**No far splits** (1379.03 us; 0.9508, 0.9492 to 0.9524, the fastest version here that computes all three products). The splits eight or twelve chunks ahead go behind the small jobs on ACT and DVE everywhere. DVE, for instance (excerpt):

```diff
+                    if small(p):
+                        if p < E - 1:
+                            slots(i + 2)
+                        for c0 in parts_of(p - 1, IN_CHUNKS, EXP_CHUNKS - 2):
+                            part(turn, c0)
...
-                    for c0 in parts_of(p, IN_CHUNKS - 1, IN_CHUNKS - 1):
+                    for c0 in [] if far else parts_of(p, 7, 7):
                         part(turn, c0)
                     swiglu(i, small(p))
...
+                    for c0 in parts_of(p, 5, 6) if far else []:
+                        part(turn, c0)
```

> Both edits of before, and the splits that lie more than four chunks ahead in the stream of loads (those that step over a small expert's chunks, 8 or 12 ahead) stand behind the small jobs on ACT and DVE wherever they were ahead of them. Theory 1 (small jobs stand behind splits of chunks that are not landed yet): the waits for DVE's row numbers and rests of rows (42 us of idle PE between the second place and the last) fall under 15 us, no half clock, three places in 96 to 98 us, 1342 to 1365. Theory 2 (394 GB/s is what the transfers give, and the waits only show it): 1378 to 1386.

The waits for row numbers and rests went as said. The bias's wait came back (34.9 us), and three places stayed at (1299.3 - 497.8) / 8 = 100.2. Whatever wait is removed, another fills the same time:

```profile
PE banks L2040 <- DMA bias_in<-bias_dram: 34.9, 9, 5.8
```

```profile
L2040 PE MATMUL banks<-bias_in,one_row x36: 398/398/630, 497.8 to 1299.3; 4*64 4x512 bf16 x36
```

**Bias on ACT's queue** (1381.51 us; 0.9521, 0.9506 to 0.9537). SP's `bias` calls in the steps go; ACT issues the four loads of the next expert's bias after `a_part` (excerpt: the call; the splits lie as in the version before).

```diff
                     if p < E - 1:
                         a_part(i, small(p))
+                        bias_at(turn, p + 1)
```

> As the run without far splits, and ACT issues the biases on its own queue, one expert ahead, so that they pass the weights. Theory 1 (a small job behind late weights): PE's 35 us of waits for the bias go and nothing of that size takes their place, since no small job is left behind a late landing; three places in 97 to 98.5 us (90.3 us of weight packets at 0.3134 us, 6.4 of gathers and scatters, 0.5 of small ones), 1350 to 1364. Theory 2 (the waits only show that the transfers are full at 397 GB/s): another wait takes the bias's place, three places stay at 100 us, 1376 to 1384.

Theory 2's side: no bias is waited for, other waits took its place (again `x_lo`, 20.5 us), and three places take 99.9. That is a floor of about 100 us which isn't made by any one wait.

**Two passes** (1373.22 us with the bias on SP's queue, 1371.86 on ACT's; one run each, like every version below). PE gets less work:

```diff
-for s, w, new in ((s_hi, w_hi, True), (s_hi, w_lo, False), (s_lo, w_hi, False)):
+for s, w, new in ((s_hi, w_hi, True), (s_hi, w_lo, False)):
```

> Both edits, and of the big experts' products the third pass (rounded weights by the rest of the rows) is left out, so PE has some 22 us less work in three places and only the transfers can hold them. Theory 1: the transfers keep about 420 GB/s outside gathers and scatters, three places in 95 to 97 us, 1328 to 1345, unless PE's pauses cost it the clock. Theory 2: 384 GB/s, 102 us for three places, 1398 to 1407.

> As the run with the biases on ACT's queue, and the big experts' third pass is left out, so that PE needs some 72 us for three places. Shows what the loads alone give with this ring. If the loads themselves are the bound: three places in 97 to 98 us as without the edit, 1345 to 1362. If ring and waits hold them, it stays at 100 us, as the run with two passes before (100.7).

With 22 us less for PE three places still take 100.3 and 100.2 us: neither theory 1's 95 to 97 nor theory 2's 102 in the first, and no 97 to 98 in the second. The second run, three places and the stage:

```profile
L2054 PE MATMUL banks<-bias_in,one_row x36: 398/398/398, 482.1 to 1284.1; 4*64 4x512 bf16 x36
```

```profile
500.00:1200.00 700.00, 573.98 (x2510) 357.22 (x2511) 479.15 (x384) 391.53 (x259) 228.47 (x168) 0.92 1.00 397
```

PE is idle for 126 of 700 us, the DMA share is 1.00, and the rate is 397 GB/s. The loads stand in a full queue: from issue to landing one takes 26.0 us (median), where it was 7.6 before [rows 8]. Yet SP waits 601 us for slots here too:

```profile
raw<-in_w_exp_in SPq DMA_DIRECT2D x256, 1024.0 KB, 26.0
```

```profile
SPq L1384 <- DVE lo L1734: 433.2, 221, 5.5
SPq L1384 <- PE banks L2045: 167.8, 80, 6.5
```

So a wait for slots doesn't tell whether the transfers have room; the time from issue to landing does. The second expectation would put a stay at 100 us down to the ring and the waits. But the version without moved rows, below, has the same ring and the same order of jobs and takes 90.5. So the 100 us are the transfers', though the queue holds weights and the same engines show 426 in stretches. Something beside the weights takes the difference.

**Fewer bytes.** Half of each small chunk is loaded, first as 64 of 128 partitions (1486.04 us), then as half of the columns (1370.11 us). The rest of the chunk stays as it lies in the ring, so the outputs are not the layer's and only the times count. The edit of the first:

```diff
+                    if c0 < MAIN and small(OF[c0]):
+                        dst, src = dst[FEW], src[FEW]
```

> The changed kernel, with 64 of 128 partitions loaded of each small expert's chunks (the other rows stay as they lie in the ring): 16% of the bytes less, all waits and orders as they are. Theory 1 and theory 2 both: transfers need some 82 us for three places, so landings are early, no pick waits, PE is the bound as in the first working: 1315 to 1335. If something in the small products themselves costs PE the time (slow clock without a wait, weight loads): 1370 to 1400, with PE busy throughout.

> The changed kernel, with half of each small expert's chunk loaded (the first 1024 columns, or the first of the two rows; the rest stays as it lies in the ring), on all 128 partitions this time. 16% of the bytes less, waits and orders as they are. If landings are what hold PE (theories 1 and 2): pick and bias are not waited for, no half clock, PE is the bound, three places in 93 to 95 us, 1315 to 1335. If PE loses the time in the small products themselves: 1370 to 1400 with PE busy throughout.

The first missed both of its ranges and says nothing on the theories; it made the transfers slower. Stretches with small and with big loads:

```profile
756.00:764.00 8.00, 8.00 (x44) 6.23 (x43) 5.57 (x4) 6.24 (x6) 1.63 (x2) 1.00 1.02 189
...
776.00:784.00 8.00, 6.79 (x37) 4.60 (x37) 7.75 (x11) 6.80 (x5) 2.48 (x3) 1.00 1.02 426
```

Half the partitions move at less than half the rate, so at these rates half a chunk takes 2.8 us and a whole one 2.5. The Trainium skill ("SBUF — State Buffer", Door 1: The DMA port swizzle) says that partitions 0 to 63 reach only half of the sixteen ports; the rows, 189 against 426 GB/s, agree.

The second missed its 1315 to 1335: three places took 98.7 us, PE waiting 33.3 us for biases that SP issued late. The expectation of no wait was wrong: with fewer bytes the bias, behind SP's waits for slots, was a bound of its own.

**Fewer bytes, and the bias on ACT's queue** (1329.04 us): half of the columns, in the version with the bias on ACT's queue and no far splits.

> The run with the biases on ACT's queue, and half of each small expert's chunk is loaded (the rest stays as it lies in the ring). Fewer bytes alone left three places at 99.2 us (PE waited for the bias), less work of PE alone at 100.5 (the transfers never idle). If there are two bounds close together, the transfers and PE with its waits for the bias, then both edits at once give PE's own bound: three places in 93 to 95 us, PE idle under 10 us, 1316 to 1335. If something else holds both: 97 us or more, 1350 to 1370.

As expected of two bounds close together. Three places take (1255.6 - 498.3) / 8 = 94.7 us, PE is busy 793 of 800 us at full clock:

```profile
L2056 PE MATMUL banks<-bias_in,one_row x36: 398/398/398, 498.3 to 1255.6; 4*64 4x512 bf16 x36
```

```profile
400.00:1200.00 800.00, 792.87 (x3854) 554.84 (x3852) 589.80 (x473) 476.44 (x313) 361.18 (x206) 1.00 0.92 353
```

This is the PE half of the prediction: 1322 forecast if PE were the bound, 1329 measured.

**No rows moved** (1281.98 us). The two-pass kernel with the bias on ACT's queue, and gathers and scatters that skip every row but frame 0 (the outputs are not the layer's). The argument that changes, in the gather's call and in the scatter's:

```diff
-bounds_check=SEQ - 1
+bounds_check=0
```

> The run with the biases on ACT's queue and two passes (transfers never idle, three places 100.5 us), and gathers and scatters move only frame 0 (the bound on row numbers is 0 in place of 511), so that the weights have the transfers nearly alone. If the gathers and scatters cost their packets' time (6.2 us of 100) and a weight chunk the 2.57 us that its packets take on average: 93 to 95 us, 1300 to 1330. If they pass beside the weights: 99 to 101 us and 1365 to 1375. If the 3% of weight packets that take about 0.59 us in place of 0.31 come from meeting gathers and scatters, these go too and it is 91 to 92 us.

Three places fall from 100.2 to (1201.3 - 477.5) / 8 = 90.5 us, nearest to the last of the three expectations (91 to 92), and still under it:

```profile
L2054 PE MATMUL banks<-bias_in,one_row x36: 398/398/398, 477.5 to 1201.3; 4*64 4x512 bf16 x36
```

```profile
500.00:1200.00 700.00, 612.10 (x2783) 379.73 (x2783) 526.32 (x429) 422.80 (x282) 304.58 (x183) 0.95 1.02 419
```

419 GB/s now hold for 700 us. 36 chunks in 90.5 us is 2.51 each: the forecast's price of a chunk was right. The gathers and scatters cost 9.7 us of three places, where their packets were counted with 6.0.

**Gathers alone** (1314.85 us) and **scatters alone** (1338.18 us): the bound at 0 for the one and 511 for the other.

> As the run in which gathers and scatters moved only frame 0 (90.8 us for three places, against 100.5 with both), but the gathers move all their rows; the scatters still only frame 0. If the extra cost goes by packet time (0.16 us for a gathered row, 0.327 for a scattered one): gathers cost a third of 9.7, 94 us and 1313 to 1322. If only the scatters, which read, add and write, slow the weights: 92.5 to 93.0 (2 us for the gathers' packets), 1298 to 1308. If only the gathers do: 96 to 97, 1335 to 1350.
################
### Exercise prompt
All lines in the records above with "made" need to be found and copied.

### Worked solution
Theory 2's side: no bias is waited for, other waits took its place (again `x_lo`, 20.5 us), and three places take 99.9. That is a floor of about 100 us which isn't made by any one wait.
The first missed both of its ranges and says nothing on the theories; it made the transfers slower. Stretches with small and with big loads:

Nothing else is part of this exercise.